§ ABOUT THIS TASK
Scan the records for the string "items" and copy every line that holds it.

§ Stored records
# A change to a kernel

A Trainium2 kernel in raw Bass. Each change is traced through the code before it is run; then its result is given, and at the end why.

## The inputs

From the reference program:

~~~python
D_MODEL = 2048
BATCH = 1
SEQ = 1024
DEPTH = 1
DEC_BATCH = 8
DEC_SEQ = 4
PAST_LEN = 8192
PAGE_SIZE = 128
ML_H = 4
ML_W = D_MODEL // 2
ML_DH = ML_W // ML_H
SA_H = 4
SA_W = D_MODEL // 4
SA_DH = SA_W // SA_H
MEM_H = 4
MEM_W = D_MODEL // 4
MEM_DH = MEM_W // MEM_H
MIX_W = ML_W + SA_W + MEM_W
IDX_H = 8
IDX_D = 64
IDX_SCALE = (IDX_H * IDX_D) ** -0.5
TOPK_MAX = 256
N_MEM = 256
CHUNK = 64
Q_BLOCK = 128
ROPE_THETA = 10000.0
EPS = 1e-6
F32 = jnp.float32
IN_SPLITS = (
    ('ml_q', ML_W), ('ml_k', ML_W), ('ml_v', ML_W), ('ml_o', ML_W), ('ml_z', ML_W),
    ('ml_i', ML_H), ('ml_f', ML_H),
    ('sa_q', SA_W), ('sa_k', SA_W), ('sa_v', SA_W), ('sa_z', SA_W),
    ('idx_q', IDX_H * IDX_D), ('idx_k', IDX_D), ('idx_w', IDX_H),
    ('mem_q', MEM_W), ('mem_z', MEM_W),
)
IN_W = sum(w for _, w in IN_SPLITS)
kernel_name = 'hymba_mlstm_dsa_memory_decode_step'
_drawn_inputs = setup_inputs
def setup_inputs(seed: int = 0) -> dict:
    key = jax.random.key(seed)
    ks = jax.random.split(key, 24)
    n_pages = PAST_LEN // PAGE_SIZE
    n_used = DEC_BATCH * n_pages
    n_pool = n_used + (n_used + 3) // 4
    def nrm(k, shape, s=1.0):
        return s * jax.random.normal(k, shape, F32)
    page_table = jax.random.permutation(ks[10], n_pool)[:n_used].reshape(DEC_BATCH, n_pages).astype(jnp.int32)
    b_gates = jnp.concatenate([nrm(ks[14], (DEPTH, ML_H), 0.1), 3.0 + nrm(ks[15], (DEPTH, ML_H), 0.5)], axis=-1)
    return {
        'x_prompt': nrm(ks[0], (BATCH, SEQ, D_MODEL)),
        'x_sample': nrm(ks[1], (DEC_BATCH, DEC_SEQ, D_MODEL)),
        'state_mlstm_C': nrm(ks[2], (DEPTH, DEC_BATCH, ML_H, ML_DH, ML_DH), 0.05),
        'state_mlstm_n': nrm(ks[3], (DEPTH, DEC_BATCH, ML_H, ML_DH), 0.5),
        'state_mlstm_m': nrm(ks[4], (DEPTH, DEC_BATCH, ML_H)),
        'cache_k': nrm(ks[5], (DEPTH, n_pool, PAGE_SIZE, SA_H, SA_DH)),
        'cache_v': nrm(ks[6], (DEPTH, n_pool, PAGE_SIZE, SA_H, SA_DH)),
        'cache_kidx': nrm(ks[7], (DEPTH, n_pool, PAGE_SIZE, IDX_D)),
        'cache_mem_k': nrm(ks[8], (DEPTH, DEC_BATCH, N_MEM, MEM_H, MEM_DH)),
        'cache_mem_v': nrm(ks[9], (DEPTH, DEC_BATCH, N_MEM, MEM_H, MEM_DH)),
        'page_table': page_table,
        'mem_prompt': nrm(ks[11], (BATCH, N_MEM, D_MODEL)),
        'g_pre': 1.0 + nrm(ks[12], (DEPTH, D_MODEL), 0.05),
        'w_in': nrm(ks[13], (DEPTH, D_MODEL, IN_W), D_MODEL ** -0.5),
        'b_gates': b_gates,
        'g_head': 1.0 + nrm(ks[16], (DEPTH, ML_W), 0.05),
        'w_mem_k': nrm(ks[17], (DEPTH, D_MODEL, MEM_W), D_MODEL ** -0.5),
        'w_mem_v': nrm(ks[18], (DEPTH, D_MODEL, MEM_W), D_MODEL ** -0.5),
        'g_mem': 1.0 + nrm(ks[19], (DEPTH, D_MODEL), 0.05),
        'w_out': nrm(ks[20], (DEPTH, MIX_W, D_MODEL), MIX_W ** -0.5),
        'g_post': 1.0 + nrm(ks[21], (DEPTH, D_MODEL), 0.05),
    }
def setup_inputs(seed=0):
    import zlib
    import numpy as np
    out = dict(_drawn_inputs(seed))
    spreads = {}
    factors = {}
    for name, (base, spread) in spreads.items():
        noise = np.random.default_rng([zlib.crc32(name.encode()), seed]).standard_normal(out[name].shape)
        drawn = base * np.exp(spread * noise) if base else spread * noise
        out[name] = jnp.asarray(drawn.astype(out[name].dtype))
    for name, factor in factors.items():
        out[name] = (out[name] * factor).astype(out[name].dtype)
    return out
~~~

§ WRITTEN SOLUTION
    for name, (base, spread) in spreads.items():
    for name, factor in factors.items():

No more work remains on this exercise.